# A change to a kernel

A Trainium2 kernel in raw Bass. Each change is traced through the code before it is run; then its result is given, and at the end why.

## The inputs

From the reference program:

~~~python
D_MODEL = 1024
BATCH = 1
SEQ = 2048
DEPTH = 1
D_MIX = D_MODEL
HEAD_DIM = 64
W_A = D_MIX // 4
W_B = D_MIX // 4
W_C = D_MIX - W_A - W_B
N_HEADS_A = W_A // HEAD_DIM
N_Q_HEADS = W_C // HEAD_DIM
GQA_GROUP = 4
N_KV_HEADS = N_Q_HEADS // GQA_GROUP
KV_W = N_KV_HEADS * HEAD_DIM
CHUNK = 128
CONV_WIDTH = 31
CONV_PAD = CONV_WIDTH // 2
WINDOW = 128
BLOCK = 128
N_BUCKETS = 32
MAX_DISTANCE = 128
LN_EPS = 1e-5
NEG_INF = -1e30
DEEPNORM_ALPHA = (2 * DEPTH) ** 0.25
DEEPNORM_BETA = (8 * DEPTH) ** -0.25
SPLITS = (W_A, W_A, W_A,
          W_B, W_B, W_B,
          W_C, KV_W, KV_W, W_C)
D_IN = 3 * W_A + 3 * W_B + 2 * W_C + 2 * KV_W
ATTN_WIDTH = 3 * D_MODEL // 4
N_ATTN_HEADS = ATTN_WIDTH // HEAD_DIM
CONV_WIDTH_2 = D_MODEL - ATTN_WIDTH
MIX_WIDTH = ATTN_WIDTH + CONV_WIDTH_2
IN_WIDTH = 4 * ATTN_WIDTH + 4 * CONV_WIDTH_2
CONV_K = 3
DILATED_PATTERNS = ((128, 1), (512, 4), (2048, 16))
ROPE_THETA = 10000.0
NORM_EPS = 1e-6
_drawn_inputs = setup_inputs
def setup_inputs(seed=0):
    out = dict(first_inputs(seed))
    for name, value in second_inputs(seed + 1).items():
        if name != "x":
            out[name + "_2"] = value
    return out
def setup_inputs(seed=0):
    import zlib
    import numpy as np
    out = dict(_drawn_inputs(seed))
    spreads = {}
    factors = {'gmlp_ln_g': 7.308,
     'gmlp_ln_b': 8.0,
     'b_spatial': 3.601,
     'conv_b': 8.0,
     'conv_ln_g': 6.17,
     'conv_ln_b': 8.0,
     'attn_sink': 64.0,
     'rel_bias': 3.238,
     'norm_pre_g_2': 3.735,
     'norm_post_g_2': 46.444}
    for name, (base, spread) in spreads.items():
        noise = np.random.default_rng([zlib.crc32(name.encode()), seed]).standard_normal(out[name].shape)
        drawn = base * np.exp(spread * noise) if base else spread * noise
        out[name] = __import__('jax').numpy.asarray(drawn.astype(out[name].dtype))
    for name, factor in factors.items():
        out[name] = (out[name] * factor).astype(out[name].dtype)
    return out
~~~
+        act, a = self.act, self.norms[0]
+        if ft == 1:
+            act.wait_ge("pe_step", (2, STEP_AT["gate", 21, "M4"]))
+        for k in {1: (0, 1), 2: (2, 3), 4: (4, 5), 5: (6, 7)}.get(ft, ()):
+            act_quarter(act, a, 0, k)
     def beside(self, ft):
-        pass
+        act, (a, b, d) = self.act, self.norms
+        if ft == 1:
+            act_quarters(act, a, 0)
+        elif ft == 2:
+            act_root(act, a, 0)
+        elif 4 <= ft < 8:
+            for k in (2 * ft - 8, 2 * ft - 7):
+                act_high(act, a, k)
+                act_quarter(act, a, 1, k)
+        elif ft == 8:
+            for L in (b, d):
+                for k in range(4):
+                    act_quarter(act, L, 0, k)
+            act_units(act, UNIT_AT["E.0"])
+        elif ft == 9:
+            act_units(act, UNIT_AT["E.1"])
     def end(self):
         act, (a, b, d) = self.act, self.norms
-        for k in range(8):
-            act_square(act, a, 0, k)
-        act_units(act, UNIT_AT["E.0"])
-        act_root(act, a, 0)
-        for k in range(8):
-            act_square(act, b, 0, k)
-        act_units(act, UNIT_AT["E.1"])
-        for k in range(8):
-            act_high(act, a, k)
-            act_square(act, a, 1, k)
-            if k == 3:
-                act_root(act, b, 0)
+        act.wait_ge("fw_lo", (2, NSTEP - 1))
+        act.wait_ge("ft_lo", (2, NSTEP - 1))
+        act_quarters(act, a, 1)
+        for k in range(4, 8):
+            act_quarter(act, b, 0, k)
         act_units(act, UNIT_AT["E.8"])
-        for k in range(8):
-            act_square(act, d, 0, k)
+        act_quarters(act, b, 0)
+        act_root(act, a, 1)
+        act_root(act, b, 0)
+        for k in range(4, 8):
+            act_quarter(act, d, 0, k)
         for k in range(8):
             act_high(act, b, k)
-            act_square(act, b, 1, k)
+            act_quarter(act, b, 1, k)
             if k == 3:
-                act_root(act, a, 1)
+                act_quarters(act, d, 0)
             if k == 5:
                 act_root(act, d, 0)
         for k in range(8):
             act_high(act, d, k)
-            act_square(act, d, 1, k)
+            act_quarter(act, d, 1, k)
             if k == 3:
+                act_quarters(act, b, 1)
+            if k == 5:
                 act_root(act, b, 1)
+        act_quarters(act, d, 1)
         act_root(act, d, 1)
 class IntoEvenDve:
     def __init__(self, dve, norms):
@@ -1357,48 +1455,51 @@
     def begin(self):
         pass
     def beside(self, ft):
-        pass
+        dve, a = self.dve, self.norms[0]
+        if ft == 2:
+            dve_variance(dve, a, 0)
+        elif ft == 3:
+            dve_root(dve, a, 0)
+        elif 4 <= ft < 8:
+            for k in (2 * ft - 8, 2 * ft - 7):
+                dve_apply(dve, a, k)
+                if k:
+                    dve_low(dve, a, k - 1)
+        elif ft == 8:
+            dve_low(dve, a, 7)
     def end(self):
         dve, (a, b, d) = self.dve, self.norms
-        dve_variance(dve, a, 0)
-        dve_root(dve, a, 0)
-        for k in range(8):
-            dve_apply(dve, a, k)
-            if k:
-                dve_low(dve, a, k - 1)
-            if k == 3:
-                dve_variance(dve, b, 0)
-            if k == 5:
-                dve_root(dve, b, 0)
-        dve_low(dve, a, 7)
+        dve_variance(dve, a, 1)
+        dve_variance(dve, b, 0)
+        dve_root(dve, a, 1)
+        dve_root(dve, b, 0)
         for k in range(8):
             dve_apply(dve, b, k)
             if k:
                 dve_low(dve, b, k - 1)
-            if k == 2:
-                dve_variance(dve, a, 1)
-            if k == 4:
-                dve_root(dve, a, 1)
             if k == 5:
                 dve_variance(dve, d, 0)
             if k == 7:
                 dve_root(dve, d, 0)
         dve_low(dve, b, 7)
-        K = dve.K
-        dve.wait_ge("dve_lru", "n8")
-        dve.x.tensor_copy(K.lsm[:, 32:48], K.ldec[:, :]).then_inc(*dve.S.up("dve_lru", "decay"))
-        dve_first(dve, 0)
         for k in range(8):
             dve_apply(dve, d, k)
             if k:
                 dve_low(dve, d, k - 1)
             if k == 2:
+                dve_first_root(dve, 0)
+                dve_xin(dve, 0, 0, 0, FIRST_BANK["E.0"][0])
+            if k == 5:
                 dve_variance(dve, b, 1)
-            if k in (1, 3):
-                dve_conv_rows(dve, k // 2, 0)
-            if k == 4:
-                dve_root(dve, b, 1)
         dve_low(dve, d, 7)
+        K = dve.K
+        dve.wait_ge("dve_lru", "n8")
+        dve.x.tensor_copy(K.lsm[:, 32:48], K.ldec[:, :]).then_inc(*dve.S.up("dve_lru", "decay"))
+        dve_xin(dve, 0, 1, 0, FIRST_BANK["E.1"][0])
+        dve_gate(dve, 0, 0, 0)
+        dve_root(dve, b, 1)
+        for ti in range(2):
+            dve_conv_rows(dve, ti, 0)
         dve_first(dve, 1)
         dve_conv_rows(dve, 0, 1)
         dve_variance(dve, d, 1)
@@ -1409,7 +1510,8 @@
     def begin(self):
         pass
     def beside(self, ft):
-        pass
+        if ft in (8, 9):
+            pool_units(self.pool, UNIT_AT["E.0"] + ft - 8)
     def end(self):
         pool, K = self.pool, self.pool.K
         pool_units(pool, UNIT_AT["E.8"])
• • •
Please print the material above exactly as it appears, from its first line through the line containing "GQA_GROUP = 4", inclusive, and stop there.

# A change to a kernel

A Trainium2 kernel in raw Bass. Each change is traced through the code before it is run; then its result is given, and at the end why.

## The inputs

From the reference program:

~~~python
D_MODEL = 1024
BATCH = 1
SEQ = 2048
DEPTH = 1
D_MIX = D_MODEL
HEAD_DIM = 64
W_A = D_MIX // 4
W_B = D_MIX // 4
W_C = D_MIX - W_A - W_B
N_HEADS_A = W_A // HEAD_DIM
N_Q_HEADS = W_C // HEAD_DIM
GQA_GROUP = 4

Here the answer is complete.